### Try it:
The response must contain every line below in which "ptgs" appears.

### Given records:
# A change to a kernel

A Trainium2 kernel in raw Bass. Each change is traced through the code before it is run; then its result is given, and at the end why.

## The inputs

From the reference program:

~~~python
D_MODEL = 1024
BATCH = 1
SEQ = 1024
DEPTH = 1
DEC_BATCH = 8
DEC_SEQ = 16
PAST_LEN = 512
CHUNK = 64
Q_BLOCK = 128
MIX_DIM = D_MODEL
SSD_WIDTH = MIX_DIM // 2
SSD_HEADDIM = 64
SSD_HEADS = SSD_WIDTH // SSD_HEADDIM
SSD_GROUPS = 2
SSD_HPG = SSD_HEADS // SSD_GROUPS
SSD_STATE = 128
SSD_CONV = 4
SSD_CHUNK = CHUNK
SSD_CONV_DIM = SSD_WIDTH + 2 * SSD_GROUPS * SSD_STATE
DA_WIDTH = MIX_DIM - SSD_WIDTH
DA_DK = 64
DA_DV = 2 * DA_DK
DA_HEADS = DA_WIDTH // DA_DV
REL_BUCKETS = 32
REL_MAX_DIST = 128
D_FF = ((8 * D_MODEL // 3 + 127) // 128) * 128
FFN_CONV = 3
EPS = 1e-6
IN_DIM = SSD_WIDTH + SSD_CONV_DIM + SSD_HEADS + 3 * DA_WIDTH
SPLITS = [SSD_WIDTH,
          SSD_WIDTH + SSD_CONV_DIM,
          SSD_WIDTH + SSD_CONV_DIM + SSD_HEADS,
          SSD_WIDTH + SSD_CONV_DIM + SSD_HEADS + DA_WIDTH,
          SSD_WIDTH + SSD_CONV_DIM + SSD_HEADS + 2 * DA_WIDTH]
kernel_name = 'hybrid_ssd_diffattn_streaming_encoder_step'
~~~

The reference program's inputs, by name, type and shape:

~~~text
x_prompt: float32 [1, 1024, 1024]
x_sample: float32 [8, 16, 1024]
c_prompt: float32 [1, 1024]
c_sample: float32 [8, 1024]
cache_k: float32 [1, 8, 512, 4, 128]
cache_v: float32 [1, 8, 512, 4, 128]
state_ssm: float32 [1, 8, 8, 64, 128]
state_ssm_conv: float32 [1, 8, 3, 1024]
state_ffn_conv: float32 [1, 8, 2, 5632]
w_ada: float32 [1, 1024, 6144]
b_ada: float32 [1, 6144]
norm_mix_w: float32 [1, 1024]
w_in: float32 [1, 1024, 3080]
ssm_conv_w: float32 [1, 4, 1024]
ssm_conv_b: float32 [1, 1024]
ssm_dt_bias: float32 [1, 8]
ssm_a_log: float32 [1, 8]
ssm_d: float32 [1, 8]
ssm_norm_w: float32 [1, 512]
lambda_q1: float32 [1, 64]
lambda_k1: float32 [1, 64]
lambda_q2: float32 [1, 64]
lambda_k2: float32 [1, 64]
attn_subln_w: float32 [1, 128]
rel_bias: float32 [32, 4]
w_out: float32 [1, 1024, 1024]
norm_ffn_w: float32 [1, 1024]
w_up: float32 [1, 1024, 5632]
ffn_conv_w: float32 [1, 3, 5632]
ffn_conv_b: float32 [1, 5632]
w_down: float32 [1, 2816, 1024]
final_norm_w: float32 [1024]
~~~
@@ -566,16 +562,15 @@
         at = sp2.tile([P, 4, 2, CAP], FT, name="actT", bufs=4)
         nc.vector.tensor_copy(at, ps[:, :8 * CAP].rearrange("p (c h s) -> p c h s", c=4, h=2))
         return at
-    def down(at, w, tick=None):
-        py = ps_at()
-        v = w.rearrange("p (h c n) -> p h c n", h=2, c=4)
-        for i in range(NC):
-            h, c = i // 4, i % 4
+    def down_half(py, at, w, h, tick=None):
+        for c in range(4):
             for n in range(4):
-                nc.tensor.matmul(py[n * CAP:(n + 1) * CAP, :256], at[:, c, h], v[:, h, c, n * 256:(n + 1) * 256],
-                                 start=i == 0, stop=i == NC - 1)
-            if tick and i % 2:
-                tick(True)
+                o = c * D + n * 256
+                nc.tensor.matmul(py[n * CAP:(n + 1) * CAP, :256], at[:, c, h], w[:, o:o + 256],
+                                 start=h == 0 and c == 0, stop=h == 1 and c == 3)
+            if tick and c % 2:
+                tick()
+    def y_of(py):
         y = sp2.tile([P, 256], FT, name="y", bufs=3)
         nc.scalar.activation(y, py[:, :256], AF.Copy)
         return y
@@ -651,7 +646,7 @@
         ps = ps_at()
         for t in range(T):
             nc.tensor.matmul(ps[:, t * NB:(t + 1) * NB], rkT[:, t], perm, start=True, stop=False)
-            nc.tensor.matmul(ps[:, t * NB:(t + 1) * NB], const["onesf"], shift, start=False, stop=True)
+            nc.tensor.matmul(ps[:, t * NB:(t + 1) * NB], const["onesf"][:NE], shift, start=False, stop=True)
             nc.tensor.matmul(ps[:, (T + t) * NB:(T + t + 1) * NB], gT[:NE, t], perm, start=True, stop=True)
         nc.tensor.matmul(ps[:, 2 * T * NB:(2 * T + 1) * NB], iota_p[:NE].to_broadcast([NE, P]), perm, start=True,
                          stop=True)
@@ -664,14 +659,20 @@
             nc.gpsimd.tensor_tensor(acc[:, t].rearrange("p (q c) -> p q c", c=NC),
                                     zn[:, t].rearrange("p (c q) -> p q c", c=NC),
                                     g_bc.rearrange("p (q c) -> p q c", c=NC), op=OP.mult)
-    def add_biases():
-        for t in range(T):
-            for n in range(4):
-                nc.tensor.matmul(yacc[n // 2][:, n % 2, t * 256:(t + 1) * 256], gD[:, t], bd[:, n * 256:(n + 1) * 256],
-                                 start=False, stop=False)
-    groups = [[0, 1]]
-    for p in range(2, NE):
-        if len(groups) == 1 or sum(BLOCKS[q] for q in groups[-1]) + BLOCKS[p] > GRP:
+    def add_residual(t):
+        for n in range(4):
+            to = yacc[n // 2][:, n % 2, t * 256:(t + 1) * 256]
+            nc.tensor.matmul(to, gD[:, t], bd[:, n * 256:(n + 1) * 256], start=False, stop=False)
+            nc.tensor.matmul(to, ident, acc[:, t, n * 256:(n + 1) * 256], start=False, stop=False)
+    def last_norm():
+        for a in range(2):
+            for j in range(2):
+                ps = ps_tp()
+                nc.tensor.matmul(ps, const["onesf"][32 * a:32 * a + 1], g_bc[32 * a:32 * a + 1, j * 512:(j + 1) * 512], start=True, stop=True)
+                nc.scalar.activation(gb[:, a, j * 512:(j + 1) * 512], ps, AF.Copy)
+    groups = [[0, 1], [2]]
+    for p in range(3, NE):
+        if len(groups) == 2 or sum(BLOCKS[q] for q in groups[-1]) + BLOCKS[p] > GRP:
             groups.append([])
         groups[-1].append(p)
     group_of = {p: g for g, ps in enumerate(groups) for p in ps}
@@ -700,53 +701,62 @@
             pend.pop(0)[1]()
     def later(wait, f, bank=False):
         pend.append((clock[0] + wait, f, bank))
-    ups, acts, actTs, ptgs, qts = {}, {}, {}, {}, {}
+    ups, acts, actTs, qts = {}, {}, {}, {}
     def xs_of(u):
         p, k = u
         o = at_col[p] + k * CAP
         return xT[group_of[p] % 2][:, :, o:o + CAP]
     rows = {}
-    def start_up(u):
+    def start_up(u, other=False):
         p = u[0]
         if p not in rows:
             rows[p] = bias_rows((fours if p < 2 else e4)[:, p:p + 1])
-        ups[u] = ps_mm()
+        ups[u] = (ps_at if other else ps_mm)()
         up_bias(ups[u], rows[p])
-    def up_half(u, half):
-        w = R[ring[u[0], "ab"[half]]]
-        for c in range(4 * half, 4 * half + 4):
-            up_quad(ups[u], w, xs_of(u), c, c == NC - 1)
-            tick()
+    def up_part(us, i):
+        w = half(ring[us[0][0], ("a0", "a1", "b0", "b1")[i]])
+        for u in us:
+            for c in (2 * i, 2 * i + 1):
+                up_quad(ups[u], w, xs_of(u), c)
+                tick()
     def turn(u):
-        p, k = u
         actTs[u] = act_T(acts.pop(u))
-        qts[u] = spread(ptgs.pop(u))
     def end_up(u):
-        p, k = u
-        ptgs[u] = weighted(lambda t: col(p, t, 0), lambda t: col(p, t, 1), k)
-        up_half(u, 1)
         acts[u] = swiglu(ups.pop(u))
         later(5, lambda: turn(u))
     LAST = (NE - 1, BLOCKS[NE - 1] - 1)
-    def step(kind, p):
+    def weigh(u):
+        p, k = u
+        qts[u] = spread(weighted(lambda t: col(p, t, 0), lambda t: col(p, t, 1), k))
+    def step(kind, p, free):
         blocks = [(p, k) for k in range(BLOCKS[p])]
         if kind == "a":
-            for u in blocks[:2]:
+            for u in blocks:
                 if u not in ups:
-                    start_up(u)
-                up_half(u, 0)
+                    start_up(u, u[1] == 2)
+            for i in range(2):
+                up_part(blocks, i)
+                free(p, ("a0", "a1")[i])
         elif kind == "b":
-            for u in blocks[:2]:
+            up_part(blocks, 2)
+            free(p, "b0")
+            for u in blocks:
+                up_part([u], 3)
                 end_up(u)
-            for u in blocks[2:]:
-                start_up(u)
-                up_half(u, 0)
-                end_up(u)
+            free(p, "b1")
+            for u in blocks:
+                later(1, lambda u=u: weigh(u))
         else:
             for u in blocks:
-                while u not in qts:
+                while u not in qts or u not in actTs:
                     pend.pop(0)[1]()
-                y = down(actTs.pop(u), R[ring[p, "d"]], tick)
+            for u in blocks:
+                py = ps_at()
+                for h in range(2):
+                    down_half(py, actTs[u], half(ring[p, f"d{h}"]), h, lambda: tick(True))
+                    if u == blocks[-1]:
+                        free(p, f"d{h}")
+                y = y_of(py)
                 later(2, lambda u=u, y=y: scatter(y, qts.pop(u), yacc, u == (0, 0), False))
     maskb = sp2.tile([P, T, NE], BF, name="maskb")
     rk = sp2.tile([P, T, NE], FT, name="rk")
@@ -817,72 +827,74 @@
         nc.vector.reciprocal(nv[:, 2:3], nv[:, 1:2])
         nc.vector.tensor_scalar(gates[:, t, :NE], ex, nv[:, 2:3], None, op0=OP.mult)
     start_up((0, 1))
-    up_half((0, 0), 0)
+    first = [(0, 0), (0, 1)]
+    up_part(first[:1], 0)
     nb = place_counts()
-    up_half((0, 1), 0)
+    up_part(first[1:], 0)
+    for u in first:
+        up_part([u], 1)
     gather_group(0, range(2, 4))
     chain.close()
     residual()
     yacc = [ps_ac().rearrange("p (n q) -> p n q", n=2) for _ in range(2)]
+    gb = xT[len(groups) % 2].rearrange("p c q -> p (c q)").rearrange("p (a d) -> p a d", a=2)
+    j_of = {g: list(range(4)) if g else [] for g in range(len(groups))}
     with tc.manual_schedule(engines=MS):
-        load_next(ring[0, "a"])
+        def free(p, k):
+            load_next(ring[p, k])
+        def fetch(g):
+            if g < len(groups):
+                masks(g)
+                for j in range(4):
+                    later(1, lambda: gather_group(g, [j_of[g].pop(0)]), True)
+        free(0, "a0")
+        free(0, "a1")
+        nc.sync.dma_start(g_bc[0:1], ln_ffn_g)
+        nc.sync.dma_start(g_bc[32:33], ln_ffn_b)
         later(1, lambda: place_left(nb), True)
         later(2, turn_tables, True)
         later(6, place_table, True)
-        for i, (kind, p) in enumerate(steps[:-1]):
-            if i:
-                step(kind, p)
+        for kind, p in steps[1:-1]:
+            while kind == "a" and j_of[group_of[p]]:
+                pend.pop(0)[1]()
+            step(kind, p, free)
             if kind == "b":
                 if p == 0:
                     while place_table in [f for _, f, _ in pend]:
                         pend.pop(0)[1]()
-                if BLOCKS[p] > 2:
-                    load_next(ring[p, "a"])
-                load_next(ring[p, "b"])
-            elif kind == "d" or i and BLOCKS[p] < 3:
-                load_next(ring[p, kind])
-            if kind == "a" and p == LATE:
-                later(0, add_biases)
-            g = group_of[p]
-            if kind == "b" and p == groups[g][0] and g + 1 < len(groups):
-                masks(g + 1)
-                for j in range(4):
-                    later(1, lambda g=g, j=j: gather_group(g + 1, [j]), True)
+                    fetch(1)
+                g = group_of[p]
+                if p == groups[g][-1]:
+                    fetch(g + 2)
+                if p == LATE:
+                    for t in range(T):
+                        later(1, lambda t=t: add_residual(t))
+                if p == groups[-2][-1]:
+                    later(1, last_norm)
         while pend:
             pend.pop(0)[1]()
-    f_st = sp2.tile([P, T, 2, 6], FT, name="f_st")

### Task answer:
-    ups, acts, actTs, ptgs, qts = {}, {}, {}, {}, {}
-        qts[u] = spread(ptgs.pop(u))
-        ptgs[u] = weighted(lambda t: col(p, t, 0), lambda t: col(p, t, 1), k)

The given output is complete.